| Material for the task |
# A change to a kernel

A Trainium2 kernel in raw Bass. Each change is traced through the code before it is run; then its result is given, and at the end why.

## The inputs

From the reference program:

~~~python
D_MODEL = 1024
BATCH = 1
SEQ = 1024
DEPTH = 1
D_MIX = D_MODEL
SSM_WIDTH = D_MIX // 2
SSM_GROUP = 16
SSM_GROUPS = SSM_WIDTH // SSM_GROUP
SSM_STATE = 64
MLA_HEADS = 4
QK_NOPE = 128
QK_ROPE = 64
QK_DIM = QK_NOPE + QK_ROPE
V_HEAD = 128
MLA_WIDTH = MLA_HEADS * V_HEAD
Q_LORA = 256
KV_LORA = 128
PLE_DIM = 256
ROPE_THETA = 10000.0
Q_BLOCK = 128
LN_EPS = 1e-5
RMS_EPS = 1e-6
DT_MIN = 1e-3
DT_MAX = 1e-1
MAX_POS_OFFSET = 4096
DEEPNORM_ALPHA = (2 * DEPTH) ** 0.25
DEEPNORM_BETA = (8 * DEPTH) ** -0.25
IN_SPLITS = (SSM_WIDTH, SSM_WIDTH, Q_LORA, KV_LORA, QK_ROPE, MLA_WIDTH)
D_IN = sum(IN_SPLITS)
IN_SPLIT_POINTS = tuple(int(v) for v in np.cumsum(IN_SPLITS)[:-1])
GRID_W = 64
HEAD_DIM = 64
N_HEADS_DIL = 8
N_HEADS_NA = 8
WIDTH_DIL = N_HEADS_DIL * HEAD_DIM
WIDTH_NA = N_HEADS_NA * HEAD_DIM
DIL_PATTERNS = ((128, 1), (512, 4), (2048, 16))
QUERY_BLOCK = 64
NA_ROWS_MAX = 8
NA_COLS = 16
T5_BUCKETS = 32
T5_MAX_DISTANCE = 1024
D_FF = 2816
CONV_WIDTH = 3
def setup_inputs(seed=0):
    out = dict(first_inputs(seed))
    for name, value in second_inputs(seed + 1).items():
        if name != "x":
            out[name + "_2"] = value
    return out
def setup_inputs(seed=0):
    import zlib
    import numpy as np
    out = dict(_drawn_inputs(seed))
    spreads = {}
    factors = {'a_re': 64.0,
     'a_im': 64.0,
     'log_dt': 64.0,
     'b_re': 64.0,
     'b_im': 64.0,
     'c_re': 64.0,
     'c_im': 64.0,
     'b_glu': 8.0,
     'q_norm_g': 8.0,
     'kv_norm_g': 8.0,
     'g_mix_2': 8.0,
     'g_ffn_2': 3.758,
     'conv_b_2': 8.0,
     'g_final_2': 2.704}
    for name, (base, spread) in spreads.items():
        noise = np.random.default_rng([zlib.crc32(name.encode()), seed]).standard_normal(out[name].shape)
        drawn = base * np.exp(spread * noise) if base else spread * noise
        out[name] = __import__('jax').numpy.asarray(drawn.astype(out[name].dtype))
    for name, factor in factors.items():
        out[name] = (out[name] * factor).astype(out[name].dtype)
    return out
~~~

| Exercise aim |
Give back exactly the lines of the listing above, starting with its first line and ending with the line that holds "V_HEAD = 128".

| Task answer |
# A change to a kernel

A Trainium2 kernel in raw Bass. Each change is traced through the code before it is run; then its result is given, and at the end why.

## The inputs

From the reference program:

~~~python
D_MODEL = 1024
BATCH = 1
SEQ = 1024
DEPTH = 1
D_MIX = D_MODEL
SSM_WIDTH = D_MIX // 2
SSM_GROUP = 16
SSM_GROUPS = SSM_WIDTH // SSM_GROUP
SSM_STATE = 64
MLA_HEADS = 4
QK_NOPE = 128
QK_ROPE = 64
QK_DIM = QK_NOPE + QK_ROPE
V_HEAD = 128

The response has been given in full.